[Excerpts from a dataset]
__________________________________________________
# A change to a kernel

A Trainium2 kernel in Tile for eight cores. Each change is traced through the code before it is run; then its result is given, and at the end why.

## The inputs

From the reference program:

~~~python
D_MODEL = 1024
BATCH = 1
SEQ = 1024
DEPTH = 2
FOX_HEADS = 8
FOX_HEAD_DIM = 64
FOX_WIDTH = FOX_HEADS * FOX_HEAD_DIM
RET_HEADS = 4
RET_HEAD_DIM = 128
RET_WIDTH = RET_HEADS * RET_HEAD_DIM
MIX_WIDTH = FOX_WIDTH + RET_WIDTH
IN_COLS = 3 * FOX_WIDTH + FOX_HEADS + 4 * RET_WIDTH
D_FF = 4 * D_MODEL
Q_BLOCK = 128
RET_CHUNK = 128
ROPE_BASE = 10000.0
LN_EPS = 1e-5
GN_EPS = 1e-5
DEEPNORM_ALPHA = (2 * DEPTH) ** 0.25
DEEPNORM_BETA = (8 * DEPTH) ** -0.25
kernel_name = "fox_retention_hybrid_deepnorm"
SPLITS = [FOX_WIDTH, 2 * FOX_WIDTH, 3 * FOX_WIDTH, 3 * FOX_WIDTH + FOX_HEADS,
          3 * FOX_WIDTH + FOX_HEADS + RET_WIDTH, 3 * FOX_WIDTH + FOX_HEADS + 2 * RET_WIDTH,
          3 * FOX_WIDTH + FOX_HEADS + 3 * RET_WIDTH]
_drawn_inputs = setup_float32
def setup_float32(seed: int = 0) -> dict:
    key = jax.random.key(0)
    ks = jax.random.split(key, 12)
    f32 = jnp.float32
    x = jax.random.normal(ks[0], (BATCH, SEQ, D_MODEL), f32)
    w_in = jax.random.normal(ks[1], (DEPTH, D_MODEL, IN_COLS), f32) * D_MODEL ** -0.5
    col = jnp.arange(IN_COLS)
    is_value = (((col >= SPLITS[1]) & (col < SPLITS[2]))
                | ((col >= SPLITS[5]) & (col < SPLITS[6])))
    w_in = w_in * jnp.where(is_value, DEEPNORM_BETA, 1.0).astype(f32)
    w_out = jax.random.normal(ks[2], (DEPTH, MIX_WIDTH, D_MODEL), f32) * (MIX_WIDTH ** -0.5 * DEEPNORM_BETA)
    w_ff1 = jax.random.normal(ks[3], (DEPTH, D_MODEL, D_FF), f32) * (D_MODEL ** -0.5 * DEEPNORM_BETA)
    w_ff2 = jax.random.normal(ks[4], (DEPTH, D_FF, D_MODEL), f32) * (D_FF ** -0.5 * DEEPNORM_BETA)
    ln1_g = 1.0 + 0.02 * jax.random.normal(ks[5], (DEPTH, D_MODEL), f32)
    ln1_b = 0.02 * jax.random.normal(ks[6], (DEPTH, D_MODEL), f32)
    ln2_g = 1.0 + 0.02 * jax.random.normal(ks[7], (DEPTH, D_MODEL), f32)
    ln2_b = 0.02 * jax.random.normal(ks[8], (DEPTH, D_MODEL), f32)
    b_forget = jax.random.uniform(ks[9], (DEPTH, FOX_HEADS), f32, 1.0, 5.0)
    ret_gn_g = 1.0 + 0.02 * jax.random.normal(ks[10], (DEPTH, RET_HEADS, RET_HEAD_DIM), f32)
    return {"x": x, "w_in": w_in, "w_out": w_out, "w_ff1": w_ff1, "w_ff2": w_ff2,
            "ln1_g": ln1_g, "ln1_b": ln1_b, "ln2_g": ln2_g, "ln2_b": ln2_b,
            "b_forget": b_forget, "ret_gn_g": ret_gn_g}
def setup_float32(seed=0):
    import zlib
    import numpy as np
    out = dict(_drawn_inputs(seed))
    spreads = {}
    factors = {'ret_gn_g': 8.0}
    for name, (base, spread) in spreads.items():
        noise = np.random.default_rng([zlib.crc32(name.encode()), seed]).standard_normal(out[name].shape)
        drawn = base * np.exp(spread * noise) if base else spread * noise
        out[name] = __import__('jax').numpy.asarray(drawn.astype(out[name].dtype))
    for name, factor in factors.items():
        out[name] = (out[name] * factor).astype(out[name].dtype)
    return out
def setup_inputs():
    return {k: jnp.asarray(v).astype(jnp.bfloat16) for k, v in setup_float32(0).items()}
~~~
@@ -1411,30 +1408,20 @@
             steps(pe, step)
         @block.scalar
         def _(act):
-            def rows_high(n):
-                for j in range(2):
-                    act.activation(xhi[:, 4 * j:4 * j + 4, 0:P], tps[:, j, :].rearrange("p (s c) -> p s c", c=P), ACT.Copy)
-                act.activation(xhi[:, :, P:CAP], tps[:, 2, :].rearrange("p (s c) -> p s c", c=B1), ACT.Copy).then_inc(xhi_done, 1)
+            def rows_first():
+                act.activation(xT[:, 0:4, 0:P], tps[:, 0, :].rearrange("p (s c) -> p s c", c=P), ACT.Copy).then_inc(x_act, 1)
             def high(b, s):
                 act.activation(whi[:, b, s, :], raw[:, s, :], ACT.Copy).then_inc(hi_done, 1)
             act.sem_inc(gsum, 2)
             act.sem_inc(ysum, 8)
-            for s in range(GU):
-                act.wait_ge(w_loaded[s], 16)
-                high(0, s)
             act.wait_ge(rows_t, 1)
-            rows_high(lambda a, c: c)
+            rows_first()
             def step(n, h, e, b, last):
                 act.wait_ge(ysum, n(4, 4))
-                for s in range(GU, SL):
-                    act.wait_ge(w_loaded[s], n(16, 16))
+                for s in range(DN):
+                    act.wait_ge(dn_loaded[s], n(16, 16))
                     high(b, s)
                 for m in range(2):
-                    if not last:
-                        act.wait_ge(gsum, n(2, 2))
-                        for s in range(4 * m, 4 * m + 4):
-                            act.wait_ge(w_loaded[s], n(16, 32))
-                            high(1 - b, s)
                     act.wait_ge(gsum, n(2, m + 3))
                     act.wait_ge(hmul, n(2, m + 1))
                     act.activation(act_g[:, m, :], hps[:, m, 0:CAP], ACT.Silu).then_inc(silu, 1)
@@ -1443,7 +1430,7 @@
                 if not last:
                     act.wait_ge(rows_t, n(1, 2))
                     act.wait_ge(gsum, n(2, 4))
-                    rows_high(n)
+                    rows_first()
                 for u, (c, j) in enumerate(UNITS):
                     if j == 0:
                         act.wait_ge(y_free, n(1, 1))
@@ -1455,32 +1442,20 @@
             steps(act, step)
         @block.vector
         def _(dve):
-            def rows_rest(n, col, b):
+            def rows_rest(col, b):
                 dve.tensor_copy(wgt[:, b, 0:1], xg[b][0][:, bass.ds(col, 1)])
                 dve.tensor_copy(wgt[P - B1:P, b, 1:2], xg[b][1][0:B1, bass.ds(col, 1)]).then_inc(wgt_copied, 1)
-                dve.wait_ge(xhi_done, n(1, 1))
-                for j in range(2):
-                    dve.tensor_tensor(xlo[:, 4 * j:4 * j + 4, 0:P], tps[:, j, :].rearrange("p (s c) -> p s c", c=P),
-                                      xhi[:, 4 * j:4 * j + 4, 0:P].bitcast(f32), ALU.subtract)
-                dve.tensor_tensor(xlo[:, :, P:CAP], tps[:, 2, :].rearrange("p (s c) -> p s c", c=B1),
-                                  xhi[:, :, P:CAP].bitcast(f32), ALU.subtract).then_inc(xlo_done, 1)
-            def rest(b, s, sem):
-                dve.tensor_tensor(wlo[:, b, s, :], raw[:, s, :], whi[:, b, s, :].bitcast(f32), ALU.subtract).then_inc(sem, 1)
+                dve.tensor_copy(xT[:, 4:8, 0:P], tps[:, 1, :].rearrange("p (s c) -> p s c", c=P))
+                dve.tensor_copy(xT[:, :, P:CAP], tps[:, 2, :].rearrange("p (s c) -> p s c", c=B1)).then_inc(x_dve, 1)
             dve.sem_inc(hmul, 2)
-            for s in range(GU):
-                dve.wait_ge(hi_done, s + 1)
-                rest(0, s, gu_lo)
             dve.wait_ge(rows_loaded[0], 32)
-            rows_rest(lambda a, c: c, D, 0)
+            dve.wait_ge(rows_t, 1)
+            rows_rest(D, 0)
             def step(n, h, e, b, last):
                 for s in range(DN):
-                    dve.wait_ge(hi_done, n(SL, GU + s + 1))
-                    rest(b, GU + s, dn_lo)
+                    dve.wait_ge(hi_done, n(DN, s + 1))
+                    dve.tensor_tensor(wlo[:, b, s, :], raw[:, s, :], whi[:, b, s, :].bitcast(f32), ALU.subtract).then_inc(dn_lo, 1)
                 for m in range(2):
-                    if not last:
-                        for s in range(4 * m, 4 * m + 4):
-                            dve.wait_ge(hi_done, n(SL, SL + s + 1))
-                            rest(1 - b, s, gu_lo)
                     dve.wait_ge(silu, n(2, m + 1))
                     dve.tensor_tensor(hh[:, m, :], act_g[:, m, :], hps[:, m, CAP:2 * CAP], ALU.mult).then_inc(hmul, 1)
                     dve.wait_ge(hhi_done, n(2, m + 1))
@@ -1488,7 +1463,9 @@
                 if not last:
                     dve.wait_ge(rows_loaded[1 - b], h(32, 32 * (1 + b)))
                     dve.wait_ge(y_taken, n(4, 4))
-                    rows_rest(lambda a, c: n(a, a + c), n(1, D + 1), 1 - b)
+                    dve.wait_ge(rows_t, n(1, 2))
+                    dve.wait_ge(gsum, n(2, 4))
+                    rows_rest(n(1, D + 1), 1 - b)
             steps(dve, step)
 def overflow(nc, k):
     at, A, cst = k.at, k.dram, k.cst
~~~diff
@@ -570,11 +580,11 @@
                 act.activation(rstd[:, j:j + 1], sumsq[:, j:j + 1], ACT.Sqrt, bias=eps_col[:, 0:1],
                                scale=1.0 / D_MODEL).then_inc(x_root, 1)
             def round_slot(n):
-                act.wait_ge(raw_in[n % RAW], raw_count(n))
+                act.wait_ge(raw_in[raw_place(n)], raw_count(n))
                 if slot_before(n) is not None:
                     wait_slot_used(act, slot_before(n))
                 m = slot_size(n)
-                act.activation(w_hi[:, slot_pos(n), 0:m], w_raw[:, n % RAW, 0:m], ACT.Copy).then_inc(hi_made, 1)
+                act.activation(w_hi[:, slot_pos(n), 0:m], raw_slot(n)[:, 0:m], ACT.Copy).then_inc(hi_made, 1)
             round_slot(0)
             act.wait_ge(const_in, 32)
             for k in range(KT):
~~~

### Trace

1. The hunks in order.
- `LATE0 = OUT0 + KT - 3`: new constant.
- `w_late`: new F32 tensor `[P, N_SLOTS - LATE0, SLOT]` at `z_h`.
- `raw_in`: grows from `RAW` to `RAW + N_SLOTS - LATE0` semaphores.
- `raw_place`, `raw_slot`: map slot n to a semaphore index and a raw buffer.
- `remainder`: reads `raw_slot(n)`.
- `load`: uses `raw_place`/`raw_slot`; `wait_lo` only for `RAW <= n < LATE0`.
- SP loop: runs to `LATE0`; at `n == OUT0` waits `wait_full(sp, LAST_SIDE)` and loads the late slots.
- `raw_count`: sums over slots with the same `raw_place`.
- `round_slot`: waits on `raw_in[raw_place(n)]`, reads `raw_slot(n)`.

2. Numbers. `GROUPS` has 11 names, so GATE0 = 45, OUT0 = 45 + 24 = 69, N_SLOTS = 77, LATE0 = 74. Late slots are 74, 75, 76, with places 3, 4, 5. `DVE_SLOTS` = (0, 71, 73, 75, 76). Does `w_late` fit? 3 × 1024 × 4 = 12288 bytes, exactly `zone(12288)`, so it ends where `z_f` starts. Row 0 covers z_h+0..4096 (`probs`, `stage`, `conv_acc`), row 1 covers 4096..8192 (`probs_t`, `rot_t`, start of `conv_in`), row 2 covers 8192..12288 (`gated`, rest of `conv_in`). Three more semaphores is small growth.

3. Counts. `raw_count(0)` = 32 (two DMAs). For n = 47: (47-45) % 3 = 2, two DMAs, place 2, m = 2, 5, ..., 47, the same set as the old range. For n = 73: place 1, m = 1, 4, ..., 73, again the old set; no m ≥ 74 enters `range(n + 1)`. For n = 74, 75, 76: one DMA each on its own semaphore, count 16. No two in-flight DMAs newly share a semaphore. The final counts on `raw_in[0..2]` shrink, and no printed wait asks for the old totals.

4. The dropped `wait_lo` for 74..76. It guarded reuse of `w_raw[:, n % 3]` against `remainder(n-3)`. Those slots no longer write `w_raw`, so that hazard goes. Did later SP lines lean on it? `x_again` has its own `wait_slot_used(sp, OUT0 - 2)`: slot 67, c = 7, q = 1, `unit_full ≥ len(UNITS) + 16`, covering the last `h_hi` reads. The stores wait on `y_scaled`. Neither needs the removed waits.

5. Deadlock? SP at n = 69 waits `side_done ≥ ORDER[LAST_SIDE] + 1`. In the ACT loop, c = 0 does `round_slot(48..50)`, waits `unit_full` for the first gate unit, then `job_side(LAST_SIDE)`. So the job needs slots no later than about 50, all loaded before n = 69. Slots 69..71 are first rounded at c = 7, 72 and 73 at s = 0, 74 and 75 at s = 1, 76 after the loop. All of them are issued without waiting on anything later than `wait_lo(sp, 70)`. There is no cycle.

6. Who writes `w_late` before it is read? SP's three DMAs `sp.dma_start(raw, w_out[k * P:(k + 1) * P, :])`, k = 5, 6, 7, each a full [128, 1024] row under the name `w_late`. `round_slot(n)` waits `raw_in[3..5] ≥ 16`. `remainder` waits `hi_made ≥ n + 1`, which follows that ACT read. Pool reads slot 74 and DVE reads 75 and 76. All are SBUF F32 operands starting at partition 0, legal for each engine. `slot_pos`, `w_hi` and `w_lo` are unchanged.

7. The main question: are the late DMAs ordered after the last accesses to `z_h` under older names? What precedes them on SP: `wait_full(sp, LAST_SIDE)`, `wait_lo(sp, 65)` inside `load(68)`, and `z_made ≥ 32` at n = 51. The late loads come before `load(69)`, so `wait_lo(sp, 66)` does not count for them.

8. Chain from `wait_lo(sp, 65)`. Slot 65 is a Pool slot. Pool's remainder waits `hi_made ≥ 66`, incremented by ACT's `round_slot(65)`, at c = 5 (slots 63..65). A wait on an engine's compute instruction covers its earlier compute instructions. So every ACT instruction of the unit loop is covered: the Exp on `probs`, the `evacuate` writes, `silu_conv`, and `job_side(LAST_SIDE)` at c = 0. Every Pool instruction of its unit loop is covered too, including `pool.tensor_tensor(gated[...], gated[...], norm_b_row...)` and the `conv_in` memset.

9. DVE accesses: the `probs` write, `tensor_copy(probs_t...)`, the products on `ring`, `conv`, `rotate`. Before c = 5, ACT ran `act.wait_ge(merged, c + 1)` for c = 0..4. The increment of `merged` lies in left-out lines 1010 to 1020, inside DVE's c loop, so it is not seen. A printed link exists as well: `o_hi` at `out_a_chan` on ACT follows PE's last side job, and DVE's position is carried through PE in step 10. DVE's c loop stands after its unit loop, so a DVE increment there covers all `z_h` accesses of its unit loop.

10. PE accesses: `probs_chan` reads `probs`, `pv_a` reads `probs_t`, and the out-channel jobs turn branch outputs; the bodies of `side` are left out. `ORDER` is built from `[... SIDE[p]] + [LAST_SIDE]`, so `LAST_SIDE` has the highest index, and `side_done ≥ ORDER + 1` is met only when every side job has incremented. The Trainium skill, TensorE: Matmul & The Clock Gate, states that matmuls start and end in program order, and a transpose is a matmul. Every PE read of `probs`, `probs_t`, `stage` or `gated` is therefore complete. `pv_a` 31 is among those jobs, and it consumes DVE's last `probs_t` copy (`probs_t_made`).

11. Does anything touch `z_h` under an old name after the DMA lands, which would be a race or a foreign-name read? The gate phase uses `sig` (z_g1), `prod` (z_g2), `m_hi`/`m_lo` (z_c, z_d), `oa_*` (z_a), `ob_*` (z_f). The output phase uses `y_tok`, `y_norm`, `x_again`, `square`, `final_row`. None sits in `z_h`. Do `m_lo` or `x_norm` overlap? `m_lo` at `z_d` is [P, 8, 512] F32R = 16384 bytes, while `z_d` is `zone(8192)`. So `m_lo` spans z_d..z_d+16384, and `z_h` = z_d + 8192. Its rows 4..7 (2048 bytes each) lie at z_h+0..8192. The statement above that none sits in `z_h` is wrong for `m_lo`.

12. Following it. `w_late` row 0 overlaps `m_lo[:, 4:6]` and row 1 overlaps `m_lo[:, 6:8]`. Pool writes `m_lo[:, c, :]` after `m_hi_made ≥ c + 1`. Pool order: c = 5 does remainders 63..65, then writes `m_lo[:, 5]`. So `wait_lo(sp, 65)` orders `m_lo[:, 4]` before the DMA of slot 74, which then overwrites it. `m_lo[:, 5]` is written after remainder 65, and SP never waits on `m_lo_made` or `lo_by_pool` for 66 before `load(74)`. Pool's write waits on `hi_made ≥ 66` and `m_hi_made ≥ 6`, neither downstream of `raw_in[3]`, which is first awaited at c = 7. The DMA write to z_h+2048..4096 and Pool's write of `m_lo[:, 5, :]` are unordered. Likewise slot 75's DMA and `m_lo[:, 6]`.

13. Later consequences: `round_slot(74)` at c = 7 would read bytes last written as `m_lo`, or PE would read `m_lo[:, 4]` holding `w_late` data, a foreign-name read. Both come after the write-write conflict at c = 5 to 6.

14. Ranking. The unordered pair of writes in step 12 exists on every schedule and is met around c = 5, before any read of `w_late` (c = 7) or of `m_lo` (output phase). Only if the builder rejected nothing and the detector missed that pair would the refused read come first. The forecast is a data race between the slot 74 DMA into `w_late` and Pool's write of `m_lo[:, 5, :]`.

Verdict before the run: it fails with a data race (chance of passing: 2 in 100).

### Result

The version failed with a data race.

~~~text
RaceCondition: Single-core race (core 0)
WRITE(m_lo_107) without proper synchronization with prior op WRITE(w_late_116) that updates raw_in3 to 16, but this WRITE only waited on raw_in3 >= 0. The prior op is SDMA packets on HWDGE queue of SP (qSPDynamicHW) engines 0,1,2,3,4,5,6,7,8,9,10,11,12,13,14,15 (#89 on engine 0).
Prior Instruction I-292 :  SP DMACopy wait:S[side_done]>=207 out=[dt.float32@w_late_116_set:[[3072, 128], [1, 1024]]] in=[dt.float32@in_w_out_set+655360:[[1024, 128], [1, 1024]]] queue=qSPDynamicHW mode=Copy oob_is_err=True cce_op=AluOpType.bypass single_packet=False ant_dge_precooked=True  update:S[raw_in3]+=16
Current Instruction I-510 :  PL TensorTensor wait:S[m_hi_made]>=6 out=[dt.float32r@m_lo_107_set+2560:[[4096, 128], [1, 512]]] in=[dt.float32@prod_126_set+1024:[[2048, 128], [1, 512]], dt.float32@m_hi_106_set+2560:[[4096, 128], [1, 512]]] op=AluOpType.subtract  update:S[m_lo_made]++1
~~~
__________________________________________________
EXERCISE: Each line above with the word "qSPDynamicHW" must be returned.

RESPONSE:
WRITE(m_lo_107) without proper synchronization with prior op WRITE(w_late_116) that updates raw_in3 to 16, but this WRITE only waited on raw_in3 >= 0. The prior op is SDMA packets on HWDGE queue of SP (qSPDynamicHW) engines 0,1,2,3,4,5,6,7,8,9,10,11,12,13,14,15 (#89 on engine 0).
Prior Instruction I-292 :  SP DMACopy wait:S[side_done]>=207 out=[dt.float32@w_late_116_set:[[3072, 128], [1, 1024]]] in=[dt.float32@in_w_out_set+655360:[[1024, 128], [1, 1024]]] queue=qSPDynamicHW mode=Copy oob_is_err=True cce_op=AluOpType.bypass single_packet=False ant_dge_precooked=True  update:S[raw_in3]+=16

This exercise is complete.